TRY IT: Among the lines below, which ones contain the word "EARLY"? Copy every such line.
=====
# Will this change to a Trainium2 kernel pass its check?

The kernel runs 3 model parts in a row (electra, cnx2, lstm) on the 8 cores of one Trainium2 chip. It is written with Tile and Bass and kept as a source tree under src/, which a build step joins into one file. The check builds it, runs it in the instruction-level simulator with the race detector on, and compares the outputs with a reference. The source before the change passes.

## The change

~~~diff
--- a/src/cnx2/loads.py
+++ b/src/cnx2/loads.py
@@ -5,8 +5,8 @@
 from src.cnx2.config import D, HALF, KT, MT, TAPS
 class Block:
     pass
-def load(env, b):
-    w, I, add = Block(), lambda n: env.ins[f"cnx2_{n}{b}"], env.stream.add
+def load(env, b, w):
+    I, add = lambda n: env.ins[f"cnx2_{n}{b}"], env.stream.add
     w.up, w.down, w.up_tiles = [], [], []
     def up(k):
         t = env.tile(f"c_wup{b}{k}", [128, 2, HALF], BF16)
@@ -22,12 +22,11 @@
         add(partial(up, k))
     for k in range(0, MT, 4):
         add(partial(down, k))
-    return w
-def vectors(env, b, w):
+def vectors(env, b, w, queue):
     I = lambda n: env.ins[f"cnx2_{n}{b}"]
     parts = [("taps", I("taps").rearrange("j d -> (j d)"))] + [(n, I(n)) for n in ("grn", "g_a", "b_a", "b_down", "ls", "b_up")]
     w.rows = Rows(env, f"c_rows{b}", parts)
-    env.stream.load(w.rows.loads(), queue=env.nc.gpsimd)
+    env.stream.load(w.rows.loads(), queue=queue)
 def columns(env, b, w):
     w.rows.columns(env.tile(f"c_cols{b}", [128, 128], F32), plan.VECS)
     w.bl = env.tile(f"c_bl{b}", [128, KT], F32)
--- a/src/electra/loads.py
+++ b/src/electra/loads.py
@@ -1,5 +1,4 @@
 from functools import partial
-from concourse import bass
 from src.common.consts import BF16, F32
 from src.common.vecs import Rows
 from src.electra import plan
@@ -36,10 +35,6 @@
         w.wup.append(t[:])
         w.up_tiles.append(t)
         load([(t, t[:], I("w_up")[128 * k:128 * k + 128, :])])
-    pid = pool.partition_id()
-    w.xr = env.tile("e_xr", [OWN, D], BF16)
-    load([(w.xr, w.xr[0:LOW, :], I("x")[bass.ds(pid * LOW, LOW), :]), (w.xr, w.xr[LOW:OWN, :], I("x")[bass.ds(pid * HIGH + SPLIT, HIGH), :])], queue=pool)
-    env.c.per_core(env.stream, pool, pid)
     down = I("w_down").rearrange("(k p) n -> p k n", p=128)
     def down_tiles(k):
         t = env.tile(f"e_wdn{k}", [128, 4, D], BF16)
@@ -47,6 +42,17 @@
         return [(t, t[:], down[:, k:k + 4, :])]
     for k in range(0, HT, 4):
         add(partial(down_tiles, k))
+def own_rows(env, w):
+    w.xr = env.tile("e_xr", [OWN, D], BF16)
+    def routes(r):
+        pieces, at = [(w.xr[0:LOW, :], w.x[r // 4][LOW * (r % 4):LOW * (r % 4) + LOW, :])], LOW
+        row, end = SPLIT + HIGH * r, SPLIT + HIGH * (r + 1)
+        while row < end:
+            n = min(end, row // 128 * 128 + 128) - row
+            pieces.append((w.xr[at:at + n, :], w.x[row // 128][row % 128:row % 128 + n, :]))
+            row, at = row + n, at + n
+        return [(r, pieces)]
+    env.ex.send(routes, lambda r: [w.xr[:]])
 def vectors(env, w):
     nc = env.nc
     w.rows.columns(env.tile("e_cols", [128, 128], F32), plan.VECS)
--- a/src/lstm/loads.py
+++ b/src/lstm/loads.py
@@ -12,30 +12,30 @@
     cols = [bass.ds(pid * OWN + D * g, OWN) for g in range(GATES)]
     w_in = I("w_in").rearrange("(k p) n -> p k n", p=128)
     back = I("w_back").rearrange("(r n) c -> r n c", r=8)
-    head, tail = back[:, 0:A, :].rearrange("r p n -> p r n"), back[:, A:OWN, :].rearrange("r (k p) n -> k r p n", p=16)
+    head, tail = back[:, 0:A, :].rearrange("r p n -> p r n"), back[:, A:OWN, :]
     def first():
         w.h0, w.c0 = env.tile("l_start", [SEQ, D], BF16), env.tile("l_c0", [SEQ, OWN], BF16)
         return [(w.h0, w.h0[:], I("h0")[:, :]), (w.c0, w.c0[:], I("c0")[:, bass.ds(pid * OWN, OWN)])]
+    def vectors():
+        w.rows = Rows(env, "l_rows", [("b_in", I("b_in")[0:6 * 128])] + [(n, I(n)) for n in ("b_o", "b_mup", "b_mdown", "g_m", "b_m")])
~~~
=====
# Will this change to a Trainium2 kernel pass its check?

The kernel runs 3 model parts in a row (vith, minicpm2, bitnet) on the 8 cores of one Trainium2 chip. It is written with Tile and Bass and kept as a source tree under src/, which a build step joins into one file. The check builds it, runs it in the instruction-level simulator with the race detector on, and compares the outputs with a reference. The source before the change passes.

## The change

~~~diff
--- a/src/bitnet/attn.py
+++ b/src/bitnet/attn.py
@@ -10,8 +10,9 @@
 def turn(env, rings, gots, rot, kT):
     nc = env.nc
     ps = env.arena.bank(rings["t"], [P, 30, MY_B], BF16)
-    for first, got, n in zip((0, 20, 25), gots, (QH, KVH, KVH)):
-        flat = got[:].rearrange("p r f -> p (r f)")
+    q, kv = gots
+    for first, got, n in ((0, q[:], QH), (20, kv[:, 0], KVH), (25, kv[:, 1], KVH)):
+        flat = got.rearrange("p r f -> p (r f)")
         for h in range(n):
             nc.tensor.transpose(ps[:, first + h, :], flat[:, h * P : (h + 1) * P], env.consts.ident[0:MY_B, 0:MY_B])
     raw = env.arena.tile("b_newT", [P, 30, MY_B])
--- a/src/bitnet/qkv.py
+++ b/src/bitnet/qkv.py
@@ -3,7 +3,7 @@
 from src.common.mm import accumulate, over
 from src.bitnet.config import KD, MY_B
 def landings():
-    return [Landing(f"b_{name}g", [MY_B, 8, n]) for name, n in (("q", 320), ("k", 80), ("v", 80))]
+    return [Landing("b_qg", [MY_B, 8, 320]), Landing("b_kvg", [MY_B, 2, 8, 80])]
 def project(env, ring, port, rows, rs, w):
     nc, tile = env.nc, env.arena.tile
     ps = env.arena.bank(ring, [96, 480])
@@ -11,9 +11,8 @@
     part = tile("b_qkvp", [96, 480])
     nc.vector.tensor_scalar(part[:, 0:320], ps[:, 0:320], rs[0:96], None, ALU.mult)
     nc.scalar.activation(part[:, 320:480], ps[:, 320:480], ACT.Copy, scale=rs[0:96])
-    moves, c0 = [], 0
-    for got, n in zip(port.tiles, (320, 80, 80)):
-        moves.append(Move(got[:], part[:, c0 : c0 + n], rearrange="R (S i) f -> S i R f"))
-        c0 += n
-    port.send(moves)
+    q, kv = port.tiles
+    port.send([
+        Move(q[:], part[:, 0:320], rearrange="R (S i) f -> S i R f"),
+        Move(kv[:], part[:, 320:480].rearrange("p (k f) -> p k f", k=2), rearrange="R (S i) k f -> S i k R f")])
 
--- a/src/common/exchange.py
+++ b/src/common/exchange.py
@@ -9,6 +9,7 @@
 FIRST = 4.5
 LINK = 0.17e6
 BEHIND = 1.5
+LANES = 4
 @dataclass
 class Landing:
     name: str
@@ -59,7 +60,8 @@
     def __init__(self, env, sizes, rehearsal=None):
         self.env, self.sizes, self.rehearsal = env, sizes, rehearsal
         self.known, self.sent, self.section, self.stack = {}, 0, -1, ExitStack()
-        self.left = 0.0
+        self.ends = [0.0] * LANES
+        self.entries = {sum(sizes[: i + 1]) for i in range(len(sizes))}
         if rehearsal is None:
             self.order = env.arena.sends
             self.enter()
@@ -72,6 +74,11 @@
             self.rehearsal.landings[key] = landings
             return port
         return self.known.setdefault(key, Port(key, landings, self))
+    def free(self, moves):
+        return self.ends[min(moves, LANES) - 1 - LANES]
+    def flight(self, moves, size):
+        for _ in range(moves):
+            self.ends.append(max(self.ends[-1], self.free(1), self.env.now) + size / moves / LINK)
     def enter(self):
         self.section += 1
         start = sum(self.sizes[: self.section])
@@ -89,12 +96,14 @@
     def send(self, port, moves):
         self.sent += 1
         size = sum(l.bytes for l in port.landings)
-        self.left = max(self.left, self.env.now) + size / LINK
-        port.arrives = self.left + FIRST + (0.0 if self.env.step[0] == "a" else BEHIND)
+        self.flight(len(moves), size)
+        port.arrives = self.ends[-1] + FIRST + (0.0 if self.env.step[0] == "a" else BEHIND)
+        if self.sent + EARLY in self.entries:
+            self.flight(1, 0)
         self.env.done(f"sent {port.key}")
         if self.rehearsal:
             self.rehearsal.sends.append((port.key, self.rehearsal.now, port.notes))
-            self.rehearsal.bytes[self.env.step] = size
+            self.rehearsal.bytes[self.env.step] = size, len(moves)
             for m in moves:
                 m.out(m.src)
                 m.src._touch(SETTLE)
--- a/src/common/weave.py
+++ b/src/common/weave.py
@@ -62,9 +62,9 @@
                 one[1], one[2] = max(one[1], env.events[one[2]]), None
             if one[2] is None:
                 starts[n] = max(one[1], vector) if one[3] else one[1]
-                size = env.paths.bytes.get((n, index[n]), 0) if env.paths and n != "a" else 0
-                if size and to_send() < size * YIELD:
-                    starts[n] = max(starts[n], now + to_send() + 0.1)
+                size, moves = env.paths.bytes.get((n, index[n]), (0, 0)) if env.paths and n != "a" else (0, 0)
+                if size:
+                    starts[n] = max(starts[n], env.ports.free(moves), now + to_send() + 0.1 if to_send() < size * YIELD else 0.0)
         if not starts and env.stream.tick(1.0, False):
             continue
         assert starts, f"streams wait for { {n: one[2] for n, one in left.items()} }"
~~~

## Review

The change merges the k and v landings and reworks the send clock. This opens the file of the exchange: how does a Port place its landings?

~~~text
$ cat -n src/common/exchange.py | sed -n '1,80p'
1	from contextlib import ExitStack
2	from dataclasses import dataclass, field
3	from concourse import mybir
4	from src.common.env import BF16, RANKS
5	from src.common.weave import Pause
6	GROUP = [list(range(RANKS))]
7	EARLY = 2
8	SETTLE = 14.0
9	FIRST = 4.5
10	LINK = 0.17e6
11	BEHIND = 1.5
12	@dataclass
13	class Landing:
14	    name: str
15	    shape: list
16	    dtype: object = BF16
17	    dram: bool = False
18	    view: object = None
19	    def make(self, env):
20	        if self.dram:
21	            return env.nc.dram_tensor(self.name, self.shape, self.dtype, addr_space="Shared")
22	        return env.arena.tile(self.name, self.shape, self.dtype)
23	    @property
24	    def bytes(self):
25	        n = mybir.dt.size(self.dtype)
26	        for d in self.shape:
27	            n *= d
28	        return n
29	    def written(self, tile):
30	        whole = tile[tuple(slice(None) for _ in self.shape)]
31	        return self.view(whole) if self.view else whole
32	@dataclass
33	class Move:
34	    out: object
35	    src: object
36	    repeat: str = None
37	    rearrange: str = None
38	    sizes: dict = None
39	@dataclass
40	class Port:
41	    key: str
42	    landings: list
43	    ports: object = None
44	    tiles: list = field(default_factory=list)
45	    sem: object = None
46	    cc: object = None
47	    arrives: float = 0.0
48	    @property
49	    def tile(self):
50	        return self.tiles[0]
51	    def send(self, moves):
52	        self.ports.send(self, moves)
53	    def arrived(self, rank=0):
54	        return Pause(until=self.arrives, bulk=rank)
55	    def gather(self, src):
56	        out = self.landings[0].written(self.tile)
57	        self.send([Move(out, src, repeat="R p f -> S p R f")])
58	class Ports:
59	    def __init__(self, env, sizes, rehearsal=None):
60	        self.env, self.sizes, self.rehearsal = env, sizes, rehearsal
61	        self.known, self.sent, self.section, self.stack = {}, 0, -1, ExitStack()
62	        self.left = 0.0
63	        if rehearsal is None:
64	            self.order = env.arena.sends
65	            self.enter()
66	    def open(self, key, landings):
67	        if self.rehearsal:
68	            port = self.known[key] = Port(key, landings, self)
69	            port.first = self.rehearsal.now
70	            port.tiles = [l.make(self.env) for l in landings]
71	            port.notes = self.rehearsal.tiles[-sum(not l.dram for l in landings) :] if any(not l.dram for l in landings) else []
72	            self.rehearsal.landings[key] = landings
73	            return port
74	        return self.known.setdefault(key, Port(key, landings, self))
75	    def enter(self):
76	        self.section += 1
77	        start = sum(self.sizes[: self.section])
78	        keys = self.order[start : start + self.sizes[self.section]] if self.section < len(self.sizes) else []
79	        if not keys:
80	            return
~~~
=====
TASK SOLUTION:
+        if self.sent + EARLY in self.entries:
7	EARLY = 2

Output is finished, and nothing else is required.